What this task involves: In the material below, find the line that contains "- score_bank becomes" and the line that contains "- square_sum2 is", then write out exactly those two lines and everything between them.

Extracted information:
++++++
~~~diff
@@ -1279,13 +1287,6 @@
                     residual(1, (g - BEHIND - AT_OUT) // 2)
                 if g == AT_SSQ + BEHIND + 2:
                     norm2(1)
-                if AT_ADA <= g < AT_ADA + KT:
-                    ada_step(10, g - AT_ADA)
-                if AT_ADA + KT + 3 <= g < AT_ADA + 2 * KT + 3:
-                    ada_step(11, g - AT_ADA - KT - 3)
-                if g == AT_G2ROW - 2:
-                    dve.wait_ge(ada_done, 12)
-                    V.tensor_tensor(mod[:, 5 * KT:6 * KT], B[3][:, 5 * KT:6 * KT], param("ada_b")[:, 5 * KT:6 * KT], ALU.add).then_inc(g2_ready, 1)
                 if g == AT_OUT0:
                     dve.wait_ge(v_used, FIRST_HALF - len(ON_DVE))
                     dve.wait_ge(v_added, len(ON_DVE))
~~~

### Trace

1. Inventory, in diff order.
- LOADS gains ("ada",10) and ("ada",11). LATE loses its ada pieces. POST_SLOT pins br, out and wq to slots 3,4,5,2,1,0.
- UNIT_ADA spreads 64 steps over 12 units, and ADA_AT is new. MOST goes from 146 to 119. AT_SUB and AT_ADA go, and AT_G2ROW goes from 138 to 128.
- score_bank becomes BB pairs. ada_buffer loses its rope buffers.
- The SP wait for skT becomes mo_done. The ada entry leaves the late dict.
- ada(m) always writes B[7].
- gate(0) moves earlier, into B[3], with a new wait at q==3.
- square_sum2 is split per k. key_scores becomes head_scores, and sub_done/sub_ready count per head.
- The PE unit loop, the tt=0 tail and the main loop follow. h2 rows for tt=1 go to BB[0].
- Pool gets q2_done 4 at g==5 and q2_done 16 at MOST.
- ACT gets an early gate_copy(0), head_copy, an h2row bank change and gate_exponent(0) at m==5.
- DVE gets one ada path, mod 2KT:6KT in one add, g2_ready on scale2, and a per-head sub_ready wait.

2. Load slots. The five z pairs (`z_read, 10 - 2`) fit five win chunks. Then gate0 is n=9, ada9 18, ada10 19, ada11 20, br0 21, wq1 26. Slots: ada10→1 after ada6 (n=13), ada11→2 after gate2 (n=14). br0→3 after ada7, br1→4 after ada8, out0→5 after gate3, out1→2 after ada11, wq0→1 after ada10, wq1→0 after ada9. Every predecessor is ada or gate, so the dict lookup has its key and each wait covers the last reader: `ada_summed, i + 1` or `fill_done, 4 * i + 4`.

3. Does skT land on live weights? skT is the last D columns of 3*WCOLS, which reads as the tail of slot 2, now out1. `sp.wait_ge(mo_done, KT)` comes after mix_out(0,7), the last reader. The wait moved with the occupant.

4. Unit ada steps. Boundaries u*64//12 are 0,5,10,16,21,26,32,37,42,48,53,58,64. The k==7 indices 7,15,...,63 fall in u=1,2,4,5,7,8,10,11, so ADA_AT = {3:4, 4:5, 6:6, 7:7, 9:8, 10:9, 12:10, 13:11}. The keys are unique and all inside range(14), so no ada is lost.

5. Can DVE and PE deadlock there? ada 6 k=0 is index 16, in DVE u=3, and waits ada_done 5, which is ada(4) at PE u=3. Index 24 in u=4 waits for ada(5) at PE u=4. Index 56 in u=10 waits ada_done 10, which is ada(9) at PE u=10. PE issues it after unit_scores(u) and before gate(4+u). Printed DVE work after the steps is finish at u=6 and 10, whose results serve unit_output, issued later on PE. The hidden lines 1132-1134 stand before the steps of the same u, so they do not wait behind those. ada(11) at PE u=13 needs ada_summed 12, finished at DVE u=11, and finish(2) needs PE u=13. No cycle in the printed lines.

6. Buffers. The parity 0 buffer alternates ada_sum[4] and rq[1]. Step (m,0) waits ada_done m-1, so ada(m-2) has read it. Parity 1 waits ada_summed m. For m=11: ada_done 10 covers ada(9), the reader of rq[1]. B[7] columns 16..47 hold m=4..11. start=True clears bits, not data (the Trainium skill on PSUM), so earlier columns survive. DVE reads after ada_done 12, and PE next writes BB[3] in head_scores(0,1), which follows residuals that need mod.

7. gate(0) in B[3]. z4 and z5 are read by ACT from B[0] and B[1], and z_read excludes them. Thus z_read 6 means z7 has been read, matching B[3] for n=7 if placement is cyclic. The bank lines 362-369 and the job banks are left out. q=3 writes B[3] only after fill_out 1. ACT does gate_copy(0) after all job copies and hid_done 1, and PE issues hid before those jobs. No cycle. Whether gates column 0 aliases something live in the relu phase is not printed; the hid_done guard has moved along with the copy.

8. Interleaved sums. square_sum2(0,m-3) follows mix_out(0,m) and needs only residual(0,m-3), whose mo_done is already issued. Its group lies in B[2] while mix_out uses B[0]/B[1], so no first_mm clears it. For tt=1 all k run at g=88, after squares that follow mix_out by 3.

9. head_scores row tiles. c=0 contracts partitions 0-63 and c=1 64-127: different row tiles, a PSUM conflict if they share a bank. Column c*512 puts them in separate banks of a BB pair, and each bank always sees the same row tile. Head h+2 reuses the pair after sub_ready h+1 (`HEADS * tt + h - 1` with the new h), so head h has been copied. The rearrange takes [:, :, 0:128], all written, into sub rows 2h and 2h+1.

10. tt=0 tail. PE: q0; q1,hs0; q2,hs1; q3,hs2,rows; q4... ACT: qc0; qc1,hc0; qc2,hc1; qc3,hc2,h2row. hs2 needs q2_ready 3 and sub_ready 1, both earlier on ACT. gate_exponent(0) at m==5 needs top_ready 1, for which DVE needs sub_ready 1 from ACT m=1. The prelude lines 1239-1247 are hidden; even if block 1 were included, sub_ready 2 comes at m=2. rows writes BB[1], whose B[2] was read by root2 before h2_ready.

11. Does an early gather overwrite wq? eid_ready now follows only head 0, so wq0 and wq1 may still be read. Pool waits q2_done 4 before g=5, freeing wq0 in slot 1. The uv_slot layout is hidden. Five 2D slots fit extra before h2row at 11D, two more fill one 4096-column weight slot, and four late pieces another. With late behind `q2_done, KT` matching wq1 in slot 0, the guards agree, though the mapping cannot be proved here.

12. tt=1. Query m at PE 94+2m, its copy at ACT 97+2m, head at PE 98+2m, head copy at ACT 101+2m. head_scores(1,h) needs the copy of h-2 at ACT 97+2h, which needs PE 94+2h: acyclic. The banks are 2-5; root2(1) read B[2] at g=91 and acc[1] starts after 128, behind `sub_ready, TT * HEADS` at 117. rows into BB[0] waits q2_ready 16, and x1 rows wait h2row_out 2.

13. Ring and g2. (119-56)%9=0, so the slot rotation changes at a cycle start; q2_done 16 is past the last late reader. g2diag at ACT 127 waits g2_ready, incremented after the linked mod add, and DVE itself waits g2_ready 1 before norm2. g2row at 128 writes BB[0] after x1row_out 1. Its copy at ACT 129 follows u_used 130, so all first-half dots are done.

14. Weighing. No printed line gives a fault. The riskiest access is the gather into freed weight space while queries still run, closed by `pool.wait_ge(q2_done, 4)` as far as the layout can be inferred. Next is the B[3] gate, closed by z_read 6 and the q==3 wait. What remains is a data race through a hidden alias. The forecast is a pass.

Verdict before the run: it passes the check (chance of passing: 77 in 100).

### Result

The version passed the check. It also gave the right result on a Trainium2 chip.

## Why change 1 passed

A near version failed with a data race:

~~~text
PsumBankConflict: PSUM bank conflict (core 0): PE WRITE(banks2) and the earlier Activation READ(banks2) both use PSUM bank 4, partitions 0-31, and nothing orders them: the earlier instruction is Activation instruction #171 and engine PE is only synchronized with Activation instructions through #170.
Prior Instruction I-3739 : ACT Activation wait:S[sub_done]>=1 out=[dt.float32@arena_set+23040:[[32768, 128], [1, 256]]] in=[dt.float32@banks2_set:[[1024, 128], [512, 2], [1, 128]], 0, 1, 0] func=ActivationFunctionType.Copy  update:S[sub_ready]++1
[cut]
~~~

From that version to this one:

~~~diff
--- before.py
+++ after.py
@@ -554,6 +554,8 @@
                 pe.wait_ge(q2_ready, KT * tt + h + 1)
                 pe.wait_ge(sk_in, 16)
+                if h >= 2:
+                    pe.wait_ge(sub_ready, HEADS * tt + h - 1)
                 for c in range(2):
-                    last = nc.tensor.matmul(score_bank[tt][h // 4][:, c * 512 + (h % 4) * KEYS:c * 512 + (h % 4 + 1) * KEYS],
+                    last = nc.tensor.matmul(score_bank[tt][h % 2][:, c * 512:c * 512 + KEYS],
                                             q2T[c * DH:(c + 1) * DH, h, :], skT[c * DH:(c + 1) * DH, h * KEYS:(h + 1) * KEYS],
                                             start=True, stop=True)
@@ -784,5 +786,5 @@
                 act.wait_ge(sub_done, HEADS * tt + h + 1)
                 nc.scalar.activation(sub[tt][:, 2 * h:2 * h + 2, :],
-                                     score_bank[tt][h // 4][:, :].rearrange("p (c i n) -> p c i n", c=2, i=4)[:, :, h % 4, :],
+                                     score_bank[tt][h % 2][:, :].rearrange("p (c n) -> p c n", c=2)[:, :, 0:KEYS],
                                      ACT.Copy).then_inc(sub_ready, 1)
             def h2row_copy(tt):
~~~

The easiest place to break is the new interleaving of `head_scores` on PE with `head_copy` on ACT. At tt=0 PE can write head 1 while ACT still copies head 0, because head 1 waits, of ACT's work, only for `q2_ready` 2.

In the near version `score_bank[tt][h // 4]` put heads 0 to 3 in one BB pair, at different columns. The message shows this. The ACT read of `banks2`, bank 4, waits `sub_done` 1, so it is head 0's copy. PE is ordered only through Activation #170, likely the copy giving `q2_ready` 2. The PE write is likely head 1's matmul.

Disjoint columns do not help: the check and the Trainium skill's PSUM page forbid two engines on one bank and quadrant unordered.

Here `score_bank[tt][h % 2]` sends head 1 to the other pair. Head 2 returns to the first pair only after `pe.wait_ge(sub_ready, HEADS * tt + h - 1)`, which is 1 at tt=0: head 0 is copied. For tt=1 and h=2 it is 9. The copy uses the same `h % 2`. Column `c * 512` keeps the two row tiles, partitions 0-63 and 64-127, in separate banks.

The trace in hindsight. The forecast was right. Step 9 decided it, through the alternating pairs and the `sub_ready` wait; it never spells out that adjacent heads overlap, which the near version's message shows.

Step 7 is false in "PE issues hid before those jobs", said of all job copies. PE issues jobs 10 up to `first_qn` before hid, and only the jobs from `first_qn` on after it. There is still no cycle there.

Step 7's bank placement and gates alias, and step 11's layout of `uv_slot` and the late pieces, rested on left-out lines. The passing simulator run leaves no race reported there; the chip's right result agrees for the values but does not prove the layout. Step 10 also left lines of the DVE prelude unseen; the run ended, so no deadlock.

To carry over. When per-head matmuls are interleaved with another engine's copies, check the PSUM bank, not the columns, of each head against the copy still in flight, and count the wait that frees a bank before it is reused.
++++++
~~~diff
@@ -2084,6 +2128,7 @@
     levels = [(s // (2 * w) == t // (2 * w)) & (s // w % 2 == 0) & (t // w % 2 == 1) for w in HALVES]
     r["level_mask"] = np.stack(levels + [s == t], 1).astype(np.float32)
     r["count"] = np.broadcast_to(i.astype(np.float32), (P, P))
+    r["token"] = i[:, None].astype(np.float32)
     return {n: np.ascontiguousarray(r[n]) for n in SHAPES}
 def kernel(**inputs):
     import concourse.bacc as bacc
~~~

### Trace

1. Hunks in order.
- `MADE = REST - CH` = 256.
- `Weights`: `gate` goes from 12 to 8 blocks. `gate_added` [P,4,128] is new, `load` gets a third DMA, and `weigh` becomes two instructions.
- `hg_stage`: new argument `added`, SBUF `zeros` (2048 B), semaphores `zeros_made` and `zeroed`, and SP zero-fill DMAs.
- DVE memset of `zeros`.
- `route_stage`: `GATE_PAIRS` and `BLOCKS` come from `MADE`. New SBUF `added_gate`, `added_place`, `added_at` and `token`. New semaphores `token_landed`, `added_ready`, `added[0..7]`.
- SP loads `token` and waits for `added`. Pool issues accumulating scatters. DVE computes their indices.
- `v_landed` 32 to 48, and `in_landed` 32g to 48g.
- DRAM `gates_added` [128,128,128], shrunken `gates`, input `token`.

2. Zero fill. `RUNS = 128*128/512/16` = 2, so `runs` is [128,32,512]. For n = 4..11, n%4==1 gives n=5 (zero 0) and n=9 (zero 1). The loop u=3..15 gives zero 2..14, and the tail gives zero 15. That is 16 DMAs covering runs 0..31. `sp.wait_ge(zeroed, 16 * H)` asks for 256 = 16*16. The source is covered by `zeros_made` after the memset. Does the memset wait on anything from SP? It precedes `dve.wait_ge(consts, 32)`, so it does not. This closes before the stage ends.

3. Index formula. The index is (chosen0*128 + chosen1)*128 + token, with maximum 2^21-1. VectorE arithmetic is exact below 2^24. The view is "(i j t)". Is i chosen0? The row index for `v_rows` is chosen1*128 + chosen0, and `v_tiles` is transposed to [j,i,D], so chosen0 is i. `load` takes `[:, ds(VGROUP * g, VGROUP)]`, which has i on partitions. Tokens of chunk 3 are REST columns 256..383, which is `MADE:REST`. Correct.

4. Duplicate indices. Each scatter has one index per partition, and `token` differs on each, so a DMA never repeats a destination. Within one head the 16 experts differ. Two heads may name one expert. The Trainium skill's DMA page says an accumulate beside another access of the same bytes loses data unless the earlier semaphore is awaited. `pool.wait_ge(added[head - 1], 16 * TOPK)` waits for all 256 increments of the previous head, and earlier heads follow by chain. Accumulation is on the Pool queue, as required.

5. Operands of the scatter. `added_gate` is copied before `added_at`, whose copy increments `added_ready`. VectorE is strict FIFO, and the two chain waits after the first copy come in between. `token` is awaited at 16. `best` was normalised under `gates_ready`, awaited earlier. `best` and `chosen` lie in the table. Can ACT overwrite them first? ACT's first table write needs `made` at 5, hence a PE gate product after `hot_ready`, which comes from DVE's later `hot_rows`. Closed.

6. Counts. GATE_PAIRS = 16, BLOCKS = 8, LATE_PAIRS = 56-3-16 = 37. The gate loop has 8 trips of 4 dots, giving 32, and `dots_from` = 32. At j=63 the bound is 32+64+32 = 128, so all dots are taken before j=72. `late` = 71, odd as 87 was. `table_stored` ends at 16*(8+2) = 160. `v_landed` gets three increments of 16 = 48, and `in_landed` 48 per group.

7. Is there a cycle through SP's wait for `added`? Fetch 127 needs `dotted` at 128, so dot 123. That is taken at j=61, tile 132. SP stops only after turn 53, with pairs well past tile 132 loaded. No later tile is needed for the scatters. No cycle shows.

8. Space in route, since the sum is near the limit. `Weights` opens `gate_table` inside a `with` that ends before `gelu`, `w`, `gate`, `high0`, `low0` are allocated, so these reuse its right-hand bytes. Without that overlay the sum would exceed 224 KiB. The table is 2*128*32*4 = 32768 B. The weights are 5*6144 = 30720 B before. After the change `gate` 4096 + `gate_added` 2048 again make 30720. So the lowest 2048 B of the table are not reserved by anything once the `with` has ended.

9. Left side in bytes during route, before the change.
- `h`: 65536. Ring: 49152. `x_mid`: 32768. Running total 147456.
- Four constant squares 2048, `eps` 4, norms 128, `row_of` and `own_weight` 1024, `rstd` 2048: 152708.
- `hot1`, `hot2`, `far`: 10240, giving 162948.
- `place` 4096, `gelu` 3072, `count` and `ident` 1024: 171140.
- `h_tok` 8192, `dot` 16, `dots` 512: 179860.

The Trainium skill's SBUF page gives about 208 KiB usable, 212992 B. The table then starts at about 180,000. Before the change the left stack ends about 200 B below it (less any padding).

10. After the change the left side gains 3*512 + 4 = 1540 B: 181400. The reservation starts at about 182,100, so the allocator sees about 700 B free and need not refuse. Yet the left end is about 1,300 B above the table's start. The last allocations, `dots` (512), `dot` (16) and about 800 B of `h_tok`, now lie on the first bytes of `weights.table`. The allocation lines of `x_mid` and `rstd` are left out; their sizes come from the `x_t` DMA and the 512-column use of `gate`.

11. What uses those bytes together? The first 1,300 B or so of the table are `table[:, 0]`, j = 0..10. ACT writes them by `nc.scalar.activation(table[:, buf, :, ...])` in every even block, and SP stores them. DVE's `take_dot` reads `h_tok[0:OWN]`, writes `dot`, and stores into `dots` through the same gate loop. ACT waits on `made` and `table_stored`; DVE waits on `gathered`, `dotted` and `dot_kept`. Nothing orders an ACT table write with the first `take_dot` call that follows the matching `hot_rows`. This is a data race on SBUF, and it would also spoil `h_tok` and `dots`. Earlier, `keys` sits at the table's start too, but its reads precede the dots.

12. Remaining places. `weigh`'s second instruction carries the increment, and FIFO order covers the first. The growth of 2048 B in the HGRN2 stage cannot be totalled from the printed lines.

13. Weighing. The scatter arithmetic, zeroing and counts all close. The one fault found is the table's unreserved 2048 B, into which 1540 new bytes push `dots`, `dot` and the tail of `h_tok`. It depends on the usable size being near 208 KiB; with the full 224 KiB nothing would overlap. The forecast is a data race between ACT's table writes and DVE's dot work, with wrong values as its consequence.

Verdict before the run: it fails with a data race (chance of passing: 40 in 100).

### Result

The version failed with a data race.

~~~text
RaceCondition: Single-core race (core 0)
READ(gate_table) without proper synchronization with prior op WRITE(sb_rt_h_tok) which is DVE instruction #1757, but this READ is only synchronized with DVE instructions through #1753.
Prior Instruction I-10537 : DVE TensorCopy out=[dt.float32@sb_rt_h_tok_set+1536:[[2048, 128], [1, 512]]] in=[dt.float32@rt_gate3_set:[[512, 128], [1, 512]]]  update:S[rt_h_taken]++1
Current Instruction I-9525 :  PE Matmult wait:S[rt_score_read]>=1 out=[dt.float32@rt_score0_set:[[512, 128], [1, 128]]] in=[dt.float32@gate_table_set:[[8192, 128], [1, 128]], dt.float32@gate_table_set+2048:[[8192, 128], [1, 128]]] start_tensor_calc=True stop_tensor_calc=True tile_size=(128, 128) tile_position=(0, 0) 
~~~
++++++
Exercise result:
- score_bank becomes BB pairs. ada_buffer loses its rope buffers.
- The SP wait for skT becomes mo_done. The ada entry leaves the late dict.
- ada(m) always writes B[7].
- gate(0) moves earlier, into B[3], with a new wait at q==3.
- square_sum2 is split per k. key_scores becomes head_scores, and sub_done/sub_ready count per head.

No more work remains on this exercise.